● **Instructions for the task**
Of the entries below, return exactly those lines that fall between the one containing "- The schedules" and the one containing "all rows written.", the two end lines included.

● **Data records**
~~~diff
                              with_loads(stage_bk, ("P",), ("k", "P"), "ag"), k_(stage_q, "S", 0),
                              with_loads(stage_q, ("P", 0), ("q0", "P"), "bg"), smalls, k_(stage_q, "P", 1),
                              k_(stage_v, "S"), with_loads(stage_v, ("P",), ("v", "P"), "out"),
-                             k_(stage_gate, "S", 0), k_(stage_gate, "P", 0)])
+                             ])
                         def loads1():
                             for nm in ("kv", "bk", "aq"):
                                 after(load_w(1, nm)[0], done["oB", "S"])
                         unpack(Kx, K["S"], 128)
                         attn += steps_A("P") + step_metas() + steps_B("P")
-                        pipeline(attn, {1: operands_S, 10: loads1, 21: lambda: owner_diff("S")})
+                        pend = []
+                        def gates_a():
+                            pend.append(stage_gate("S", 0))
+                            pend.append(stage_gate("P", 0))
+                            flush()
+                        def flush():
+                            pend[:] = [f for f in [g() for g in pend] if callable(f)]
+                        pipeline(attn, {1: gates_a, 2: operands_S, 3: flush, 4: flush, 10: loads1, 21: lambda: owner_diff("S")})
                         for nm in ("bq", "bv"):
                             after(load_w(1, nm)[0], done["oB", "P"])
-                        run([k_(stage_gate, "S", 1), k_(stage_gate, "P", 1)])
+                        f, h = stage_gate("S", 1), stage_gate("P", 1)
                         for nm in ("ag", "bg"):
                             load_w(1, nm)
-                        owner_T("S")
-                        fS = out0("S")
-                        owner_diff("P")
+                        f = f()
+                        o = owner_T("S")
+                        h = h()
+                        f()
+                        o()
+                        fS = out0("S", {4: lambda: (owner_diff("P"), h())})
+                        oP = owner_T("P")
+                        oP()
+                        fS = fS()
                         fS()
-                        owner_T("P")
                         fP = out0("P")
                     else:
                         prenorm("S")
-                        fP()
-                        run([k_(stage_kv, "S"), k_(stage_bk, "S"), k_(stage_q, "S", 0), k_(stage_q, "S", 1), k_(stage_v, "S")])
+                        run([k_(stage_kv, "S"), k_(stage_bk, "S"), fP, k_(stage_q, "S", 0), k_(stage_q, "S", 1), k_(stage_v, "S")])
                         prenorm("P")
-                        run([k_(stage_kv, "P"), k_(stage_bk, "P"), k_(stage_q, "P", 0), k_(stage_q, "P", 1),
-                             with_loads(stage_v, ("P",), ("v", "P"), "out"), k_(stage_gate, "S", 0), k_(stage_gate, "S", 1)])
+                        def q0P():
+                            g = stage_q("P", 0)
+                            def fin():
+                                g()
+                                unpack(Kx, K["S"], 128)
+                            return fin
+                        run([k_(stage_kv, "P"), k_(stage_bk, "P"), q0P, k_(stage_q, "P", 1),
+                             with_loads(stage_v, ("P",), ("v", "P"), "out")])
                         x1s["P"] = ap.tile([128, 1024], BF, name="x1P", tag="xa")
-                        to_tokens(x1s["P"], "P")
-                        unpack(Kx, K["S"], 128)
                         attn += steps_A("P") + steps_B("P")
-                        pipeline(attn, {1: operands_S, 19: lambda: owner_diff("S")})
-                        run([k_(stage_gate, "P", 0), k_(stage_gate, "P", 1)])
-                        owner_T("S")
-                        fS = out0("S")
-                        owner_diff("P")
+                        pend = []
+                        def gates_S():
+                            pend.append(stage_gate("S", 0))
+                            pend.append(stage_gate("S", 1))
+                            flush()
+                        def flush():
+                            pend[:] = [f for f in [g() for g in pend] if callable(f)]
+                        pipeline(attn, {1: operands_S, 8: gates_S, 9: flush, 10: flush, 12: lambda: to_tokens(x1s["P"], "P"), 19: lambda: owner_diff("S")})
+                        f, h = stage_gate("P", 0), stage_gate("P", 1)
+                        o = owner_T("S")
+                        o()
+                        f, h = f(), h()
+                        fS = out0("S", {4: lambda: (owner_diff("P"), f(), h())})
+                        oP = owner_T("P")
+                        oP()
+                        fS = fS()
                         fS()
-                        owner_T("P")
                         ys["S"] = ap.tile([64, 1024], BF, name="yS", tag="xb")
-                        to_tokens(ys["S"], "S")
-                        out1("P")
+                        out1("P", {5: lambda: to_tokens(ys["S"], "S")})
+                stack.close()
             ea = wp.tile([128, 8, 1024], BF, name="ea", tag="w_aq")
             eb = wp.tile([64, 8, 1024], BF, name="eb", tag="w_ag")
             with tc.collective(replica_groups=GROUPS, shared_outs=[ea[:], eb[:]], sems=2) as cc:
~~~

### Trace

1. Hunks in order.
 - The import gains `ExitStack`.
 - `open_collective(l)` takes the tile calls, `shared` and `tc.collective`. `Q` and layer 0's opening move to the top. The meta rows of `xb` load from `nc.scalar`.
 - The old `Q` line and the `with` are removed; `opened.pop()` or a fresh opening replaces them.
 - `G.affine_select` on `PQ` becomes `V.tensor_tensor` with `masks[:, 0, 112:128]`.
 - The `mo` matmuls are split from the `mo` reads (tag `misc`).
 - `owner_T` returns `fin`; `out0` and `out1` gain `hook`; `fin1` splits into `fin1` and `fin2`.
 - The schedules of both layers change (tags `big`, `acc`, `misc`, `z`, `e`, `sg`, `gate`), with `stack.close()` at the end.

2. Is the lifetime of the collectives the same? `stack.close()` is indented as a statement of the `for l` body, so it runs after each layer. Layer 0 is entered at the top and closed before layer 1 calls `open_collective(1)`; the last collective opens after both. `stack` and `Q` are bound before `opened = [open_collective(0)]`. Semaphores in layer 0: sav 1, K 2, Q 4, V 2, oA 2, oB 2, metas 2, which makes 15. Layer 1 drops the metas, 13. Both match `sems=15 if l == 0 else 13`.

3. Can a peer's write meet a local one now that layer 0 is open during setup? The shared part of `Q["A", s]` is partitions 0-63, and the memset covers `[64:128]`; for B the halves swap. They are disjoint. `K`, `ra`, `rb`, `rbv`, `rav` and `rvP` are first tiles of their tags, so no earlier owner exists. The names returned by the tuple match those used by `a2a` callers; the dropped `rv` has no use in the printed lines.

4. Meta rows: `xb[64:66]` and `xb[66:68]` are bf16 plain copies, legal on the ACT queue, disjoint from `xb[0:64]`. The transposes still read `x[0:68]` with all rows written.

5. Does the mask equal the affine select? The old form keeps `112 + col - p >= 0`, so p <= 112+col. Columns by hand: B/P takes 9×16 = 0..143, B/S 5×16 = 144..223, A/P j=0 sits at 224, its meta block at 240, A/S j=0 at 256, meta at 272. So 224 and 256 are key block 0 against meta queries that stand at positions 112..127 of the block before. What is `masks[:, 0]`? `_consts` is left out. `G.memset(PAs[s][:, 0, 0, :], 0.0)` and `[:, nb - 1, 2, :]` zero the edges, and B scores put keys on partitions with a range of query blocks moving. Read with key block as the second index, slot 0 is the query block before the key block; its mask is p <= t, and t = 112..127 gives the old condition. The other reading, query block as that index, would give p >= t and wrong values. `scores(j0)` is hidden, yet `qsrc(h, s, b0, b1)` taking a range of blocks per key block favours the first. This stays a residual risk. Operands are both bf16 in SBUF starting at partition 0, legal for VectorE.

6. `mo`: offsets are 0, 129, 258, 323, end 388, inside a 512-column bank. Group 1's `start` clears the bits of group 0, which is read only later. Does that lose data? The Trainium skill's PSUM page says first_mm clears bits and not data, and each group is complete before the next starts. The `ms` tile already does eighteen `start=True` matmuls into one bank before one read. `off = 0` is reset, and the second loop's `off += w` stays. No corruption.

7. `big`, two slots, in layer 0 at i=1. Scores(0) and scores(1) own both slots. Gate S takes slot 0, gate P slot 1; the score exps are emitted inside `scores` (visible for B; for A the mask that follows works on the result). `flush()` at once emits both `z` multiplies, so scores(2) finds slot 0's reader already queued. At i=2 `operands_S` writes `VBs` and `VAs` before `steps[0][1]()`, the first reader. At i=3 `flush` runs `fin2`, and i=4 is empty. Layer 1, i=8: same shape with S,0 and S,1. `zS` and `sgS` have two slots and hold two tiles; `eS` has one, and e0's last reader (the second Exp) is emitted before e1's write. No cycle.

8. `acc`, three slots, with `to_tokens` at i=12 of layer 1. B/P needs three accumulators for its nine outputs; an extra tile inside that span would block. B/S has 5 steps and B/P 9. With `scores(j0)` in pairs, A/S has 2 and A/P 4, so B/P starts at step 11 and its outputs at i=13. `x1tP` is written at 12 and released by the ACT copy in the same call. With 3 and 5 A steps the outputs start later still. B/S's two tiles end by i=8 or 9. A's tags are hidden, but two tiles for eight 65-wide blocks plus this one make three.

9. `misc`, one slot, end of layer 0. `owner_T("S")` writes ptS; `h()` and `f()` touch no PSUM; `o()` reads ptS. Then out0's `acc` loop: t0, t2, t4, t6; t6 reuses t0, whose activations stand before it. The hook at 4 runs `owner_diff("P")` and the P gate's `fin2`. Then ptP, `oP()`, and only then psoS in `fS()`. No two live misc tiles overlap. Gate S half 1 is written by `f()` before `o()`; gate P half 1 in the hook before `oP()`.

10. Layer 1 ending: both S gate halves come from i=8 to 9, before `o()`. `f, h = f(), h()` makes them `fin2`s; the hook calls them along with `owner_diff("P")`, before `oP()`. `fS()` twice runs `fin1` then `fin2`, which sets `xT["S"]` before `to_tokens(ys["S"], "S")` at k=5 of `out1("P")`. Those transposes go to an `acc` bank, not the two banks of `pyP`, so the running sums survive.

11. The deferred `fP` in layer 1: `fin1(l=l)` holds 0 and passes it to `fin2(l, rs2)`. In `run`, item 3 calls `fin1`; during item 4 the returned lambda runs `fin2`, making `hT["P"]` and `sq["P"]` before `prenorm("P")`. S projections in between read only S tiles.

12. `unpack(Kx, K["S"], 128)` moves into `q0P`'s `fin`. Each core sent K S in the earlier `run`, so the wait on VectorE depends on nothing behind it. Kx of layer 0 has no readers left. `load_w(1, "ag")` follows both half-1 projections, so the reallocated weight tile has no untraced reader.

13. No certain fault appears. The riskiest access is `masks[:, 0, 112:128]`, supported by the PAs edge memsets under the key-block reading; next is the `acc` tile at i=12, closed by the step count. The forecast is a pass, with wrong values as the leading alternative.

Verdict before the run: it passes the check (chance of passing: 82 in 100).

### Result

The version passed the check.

● **Finished task**
 - The schedules of both layers change (tags `big`, `acc`, `misc`, `z`, `e`, `sg`, `gate`), with `stack.close()` at the end.

2. Is the lifetime of the collectives the same? `stack.close()` is indented as a statement of the `for l` body, so it runs after each layer. Layer 0 is entered at the top and closed before layer 1 calls `open_collective(1)`; the last collective opens after both. `stack` and `Q` are bound before `opened = [open_collective(0)]`. Semaphores in layer 0: sav 1, K 2, Q 4, V 2, oA 2, oB 2, metas 2, which makes 15. Layer 1 drops the metas, 13. Both match `sems=15 if l == 0 else 13`.

3. Can a peer's write meet a local one now that layer 0 is open during setup? The shared part of `Q["A", s]` is partitions 0-63, and the memset covers `[64:128]`; for B the halves swap. They are disjoint. `K`, `ra`, `rb`, `rbv`, `rav` and `rvP` are first tiles of their tags, so no earlier owner exists. The names returned by the tuple match those used by `a2a` callers; the dropped `rv` has no use in the printed lines.

4. Meta rows: `xb[64:66]` and `xb[66:68]` are bf16 plain copies, legal on the ACT queue, disjoint from `xb[0:64]`. The transposes still read `x[0:68]` with all rows written.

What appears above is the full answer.